▶ Task instructions
Going down the listing below, print exactly each line from the one with "4. Event counts" up to and including the one with "7. Bank 4 for", and skip the rest.
◆ ◆ ◆
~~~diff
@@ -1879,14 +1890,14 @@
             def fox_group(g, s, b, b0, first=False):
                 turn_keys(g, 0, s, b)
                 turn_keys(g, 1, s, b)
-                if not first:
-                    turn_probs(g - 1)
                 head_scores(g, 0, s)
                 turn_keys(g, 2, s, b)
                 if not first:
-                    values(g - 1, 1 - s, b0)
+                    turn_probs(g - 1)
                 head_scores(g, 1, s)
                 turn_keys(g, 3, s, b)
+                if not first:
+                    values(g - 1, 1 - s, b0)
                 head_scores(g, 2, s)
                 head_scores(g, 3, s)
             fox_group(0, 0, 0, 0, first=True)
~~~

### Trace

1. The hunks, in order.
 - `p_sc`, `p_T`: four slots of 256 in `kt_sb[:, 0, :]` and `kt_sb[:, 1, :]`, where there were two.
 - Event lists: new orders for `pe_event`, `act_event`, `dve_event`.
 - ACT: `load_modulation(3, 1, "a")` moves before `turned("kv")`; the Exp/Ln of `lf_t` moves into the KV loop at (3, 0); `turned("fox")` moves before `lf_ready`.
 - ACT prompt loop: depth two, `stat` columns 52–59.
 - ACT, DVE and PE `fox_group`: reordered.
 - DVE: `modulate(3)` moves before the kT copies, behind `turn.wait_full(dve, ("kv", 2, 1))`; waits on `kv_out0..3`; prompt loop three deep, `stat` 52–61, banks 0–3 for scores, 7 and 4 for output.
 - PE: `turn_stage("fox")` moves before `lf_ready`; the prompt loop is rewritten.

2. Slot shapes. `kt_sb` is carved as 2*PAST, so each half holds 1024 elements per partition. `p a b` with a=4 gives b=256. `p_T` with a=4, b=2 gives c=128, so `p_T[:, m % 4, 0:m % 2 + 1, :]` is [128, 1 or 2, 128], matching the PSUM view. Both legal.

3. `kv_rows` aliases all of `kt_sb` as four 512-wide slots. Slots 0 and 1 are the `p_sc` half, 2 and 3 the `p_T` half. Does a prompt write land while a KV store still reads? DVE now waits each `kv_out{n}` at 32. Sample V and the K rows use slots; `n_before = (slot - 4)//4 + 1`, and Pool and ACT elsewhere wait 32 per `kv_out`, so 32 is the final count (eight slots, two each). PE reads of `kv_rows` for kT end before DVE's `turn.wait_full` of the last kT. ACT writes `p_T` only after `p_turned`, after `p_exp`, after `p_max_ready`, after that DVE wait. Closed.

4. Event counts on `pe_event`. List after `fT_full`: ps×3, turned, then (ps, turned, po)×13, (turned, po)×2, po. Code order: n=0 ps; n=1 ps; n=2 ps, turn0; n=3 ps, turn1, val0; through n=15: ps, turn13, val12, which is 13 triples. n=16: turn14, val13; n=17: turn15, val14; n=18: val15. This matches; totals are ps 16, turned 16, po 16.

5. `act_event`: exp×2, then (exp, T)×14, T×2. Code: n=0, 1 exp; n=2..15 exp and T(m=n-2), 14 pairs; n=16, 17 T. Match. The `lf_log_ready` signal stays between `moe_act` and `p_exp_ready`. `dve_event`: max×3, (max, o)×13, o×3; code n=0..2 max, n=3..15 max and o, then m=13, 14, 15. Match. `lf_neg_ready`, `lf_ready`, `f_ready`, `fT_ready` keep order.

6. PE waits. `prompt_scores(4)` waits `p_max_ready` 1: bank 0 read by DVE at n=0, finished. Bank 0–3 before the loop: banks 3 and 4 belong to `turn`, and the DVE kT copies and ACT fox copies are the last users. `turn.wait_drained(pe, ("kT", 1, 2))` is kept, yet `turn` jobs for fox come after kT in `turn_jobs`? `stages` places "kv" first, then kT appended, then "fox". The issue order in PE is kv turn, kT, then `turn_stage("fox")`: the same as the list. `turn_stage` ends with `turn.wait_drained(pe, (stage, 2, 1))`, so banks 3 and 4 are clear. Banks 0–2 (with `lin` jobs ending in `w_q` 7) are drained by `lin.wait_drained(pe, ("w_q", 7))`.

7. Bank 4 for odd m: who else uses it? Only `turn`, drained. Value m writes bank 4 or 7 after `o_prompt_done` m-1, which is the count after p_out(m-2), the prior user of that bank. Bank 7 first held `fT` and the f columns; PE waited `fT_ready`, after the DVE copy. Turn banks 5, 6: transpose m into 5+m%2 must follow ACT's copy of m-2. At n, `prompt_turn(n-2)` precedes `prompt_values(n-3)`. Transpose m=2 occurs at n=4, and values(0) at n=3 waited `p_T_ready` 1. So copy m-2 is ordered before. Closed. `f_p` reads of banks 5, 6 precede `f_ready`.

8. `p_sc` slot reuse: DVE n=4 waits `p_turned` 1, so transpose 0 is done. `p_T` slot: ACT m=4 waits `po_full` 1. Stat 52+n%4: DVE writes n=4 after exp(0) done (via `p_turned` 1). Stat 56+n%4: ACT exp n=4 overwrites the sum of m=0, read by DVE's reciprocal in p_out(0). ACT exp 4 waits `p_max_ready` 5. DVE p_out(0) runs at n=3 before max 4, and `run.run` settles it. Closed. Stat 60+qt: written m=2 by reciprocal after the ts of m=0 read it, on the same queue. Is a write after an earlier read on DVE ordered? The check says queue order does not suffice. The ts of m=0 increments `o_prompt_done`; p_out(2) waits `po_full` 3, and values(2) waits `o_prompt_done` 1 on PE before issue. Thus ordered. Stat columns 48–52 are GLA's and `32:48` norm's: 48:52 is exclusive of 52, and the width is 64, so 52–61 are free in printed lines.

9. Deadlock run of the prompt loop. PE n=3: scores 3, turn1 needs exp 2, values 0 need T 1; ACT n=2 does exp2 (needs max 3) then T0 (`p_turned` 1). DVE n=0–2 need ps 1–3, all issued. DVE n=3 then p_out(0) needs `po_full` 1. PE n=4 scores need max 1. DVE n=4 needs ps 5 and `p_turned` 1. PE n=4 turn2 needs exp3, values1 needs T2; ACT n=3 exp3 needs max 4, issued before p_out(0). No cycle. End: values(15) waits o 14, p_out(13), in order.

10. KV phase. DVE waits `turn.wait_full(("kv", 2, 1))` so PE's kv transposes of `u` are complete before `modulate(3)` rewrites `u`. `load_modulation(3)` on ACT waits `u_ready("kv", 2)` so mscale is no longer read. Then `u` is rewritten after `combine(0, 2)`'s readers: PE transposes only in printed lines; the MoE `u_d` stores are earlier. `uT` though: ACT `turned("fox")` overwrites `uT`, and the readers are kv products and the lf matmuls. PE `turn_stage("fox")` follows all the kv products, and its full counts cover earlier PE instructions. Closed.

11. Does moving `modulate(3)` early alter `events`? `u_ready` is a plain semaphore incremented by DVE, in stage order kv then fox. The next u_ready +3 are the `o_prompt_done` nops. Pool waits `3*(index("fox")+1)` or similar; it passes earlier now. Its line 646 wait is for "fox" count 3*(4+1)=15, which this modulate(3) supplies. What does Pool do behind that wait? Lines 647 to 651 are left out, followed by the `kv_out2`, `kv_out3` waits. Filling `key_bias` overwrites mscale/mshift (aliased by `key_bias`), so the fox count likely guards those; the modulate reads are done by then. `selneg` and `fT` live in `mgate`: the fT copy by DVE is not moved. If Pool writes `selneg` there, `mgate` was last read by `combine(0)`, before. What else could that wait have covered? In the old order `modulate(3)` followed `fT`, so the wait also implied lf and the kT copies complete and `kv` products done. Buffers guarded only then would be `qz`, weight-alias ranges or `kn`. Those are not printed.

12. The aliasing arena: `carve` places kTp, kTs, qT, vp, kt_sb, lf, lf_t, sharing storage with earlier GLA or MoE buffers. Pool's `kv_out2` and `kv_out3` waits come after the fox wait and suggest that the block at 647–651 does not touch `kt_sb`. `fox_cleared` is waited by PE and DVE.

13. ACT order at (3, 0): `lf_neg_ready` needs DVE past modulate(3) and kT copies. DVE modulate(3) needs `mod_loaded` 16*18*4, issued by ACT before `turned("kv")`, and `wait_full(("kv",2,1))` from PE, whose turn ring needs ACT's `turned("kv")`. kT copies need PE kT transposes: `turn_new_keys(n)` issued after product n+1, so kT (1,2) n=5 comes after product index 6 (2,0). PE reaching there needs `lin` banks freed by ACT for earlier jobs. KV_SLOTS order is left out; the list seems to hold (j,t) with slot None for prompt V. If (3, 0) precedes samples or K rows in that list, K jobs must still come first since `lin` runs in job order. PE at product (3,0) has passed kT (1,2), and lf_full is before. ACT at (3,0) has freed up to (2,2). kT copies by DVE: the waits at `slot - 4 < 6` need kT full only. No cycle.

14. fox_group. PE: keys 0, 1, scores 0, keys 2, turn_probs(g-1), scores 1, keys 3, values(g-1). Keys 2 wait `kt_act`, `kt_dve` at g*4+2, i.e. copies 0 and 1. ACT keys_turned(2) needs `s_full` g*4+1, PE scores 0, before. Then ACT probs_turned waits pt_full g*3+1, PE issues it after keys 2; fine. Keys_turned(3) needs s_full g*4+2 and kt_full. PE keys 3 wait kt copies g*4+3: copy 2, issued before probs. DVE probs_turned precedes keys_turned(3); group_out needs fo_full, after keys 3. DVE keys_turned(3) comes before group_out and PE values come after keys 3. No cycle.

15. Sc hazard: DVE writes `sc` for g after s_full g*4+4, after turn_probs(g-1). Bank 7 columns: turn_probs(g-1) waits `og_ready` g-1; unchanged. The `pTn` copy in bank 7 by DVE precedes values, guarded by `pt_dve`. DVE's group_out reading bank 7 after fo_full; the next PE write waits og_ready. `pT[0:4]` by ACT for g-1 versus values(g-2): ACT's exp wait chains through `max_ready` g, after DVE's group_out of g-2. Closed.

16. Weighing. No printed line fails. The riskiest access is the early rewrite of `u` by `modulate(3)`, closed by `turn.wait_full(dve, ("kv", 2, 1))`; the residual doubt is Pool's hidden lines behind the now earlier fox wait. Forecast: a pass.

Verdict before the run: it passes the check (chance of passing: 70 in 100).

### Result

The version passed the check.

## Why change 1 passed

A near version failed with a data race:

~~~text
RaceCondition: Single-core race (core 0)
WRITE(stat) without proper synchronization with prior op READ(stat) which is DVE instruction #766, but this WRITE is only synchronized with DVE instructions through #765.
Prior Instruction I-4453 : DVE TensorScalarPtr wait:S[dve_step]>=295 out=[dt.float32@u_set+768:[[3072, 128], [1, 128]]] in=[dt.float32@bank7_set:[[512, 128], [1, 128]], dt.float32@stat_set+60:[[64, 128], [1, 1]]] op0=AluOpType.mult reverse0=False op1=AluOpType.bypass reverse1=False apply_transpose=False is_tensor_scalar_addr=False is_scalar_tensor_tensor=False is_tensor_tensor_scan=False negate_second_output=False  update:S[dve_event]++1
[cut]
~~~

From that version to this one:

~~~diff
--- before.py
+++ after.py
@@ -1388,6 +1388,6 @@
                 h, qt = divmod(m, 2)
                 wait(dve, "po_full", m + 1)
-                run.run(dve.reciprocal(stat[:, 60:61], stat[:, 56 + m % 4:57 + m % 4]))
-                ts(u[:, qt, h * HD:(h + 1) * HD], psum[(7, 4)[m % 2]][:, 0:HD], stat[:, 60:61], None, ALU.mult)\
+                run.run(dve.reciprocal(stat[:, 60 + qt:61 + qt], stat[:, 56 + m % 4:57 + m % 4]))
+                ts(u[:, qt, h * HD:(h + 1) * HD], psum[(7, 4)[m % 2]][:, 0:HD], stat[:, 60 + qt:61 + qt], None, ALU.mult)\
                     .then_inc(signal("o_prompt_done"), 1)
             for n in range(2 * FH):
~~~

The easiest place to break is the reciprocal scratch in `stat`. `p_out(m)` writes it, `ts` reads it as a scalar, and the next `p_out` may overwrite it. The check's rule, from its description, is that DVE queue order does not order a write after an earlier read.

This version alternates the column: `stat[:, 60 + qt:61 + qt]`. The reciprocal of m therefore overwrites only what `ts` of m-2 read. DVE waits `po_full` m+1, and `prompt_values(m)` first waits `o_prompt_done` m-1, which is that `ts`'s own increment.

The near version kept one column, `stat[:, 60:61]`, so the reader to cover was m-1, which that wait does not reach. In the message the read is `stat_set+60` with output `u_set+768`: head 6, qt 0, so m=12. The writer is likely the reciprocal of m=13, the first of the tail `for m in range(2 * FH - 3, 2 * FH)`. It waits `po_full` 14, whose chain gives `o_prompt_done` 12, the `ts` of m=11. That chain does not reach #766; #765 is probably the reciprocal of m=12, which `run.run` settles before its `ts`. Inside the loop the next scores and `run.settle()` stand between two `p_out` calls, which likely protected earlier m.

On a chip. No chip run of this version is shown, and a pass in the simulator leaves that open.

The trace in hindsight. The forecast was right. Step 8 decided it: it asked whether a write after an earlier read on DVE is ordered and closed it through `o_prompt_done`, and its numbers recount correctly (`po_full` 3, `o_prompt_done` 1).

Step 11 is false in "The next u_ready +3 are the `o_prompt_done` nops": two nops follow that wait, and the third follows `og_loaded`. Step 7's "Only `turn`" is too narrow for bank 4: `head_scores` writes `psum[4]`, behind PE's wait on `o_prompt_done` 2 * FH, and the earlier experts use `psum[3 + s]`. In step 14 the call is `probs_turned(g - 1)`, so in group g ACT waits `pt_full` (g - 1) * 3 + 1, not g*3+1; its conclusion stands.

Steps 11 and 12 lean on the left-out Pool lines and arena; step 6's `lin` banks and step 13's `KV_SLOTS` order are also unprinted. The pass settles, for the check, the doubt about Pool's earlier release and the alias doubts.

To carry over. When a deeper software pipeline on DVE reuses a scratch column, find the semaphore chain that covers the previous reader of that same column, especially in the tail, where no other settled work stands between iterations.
◆ ◆ ◆
▶ Task answer
4. Event counts on `pe_event`. List after `fT_full`: ps×3, turned, then (ps, turned, po)×13, (turned, po)×2, po. Code order: n=0 ps; n=1 ps; n=2 ps, turn0; n=3 ps, turn1, val0; through n=15: ps, turn13, val12, which is 13 triples. n=16: turn14, val13; n=17: turn15, val14; n=18: val15. This matches; totals are ps 16, turned 16, po 16.

5. `act_event`: exp×2, then (exp, T)×14, T×2. Code: n=0, 1 exp; n=2..15 exp and T(m=n-2), 14 pairs; n=16, 17 T. Match. The `lf_log_ready` signal stays between `moe_act` and `p_exp_ready`. `dve_event`: max×3, (max, o)×13, o×3; code n=0..2 max, n=3..15 max and o, then m=13, 14, 15. Match. `lf_neg_ready`, `lf_ready`, `f_ready`, `fT_ready` keep order.

6. PE waits. `prompt_scores(4)` waits `p_max_ready` 1: bank 0 read by DVE at n=0, finished. Bank 0–3 before the loop: banks 3 and 4 belong to `turn`, and the DVE kT copies and ACT fox copies are the last users. `turn.wait_drained(pe, ("kT", 1, 2))` is kept, yet `turn` jobs for fox come after kT in `turn_jobs`? `stages` places "kv" first, then kT appended, then "fox". The issue order in PE is kv turn, kT, then `turn_stage("fox")`: the same as the list. `turn_stage` ends with `turn.wait_drained(pe, (stage, 2, 1))`, so banks 3 and 4 are clear. Banks 0–2 (with `lin` jobs ending in `w_q` 7) are drained by `lin.wait_drained(pe, ("w_q", 7))`.

7. Bank 4 for odd m: who else uses it? Only `turn`, drained. Value m writes bank 4 or 7 after `o_prompt_done` m-1, which is the count after p_out(m-2), the prior user of that bank. Bank 7 first held `fT` and the f columns; PE waited `fT_ready`, after the DVE copy. Turn banks 5, 6: transpose m into 5+m%2 must follow ACT's copy of m-2. At n, `prompt_turn(n-2)` precedes `prompt_values(n-3)`. Transpose m=2 occurs at n=4, and values(0) at n=3 waited `p_T_ready` 1. So copy m-2 is ordered before. Closed. `f_p` reads of banks 5, 6 precede `f_ready`.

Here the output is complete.